#### The task:
Determine how many lines in the entries contain the word "ordered", and give that number with no other text.

#### Collected data entries:
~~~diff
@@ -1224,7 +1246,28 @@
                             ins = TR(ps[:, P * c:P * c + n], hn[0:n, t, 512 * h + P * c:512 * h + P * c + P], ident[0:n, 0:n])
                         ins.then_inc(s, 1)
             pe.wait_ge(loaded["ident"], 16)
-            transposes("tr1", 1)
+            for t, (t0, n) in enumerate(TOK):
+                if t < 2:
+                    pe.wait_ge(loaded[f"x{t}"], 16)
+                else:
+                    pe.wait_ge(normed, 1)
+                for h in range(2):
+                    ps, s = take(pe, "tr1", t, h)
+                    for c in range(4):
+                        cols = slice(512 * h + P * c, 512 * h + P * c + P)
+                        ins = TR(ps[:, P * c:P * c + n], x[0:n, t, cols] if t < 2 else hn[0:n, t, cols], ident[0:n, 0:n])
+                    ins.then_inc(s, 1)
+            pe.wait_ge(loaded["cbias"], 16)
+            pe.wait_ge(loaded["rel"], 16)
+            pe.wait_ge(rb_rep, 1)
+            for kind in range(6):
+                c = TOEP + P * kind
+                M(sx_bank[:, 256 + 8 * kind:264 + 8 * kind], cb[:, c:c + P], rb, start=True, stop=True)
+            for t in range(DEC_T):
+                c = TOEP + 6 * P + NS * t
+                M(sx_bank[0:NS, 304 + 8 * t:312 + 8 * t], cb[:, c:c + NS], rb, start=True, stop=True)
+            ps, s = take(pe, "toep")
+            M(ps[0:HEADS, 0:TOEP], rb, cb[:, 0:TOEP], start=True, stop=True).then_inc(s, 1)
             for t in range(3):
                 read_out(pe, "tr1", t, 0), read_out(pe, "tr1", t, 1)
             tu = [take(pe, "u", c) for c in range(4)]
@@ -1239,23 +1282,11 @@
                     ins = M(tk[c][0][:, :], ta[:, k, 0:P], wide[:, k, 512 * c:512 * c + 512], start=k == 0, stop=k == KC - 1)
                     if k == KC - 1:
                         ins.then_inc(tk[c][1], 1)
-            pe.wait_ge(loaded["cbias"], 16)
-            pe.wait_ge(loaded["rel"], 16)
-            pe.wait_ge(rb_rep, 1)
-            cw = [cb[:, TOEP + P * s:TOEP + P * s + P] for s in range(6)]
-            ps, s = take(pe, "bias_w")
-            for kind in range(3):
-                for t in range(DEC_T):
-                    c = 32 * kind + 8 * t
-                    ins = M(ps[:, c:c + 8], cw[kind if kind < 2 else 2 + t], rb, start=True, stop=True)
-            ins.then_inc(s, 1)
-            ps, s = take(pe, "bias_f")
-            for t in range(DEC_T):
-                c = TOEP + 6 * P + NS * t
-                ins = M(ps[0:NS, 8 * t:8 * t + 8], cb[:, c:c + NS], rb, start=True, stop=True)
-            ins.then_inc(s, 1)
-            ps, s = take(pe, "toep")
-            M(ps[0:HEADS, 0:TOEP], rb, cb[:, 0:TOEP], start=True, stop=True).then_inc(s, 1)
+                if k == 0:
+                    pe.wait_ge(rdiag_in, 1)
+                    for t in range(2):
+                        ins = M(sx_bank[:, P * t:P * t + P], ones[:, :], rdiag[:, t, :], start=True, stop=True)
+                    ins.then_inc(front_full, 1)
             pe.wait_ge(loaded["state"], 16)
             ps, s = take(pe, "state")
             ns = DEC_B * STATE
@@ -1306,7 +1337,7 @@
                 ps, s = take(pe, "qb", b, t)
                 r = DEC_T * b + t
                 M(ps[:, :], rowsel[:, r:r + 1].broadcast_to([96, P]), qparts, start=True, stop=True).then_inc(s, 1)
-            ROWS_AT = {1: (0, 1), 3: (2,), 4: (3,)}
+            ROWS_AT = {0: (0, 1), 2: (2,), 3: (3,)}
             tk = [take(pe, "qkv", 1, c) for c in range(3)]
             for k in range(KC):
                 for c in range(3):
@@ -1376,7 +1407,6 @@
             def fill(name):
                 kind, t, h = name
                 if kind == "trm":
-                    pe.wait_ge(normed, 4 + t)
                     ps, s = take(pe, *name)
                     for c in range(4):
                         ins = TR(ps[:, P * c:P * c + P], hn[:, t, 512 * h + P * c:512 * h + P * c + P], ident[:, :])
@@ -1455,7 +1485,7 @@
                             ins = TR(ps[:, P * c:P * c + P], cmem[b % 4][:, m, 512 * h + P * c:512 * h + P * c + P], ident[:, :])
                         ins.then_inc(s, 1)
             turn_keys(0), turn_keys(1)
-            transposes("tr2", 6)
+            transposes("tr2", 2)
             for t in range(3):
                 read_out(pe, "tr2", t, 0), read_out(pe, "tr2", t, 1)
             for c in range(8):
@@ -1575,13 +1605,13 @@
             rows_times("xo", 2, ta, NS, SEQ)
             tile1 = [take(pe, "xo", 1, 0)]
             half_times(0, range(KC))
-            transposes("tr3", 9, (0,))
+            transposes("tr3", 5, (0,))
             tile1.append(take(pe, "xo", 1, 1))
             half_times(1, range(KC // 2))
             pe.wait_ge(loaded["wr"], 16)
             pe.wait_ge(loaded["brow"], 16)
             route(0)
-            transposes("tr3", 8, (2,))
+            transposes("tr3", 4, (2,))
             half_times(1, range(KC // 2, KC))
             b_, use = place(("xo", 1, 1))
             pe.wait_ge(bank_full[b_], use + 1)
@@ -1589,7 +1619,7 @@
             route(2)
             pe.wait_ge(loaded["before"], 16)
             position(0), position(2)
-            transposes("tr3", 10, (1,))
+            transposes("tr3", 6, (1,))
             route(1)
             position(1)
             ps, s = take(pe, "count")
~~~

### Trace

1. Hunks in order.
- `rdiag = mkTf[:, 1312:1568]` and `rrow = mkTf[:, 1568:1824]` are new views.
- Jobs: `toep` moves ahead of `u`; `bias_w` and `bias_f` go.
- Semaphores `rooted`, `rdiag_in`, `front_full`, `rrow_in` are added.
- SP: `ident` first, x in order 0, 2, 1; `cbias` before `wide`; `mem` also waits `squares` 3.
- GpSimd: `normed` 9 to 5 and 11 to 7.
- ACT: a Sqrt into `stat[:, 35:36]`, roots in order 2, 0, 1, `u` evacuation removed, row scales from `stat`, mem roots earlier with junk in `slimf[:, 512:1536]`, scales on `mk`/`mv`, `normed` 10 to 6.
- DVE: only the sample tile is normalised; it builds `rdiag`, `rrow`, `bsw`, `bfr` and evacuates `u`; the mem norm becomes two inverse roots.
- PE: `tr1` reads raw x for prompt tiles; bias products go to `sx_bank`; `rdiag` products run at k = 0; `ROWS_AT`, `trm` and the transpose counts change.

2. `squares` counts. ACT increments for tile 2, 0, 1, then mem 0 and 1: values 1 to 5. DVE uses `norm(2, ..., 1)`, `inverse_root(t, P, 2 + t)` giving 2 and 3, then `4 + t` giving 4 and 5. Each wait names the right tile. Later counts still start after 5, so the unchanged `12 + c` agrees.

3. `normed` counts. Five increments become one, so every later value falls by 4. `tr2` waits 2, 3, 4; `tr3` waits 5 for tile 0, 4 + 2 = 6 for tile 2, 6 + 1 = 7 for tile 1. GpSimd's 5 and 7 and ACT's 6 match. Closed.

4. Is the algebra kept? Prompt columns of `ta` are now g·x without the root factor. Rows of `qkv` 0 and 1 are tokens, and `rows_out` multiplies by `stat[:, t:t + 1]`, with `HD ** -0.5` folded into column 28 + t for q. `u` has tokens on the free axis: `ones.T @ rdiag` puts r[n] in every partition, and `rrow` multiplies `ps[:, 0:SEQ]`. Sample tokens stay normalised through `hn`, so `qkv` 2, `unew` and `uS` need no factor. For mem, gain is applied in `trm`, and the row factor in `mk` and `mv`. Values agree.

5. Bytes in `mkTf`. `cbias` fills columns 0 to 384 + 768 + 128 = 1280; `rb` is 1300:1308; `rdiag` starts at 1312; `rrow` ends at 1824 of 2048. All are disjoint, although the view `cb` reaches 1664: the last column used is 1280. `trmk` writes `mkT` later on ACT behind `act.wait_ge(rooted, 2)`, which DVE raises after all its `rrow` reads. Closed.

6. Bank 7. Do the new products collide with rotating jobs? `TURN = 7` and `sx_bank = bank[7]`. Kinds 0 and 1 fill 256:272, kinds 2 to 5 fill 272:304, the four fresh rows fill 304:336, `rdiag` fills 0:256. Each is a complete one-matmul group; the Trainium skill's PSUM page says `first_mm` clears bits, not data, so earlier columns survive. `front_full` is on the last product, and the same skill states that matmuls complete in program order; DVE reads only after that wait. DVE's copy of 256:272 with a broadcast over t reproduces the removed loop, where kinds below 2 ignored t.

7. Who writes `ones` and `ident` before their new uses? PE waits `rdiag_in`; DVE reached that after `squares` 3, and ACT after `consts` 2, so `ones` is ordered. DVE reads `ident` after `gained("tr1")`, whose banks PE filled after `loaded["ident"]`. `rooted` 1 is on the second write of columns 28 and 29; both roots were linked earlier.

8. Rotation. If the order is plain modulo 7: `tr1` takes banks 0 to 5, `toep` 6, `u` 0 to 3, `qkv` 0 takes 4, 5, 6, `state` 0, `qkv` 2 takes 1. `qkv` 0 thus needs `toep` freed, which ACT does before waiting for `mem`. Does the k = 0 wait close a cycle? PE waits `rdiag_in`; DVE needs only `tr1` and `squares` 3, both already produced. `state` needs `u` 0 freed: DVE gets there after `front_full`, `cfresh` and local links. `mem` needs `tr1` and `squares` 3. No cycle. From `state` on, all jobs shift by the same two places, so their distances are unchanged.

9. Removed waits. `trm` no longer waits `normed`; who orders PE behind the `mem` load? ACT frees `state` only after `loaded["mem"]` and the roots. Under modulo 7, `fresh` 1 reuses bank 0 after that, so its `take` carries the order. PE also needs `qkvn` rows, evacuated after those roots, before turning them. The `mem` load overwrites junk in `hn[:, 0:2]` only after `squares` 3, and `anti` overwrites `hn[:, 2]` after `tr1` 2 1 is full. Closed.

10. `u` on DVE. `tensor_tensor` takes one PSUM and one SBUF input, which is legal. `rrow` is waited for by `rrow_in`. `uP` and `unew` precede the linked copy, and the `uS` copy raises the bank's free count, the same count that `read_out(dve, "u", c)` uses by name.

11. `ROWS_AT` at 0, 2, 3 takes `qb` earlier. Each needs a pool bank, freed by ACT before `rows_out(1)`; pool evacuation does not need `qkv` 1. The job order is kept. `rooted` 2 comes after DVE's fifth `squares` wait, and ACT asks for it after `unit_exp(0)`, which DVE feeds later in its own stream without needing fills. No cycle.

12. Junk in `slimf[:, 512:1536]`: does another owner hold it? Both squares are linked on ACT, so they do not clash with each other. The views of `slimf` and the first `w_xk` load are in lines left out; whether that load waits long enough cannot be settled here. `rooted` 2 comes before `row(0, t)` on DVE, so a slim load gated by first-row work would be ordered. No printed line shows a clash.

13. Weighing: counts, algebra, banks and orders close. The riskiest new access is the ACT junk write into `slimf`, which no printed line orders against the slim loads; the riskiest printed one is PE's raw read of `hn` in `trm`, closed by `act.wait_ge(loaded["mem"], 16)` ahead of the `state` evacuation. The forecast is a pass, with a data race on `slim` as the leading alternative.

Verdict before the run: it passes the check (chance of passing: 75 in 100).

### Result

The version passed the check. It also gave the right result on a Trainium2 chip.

==

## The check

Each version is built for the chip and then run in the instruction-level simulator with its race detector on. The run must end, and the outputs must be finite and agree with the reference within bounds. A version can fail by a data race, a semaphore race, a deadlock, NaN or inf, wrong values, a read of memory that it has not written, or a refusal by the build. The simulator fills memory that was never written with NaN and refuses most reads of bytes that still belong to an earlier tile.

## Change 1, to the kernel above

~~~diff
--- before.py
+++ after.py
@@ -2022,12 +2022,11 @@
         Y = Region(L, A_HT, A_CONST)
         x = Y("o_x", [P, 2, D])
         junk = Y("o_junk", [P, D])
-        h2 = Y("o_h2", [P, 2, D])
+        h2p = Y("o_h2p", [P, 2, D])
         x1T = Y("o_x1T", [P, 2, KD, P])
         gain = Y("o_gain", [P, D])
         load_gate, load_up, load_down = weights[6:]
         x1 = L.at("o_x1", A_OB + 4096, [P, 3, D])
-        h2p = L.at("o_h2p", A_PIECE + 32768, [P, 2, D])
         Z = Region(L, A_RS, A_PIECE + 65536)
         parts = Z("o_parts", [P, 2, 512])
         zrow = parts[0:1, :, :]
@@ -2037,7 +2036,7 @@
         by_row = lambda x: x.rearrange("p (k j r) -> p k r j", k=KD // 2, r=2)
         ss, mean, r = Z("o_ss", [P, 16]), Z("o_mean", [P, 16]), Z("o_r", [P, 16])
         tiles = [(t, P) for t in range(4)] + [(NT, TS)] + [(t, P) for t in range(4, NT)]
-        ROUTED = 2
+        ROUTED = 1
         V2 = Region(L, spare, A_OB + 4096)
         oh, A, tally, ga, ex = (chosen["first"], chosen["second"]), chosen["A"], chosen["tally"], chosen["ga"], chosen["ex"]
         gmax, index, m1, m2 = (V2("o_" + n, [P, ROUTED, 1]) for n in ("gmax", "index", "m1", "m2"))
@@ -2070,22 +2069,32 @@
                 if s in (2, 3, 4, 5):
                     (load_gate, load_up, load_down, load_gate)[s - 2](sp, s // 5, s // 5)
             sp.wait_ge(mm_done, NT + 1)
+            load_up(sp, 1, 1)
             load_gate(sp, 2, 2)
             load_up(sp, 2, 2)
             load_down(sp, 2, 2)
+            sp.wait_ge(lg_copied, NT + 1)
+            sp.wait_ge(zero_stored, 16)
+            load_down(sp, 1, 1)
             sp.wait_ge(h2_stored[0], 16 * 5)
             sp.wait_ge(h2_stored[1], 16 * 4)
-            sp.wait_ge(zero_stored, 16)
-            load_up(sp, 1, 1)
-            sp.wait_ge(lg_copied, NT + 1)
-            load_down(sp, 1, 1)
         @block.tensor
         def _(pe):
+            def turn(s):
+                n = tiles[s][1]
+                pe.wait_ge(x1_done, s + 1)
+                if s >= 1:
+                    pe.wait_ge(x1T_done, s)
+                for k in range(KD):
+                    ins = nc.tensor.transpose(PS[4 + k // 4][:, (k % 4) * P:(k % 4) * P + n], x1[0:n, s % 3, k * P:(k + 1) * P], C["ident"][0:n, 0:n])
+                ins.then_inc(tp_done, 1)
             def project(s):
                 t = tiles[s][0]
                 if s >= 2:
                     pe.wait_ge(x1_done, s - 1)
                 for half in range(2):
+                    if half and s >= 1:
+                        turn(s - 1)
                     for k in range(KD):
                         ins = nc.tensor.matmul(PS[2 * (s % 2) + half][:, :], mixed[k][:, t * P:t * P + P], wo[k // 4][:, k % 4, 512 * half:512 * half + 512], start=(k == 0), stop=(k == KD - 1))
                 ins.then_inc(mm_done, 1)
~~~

#### Answer space:
2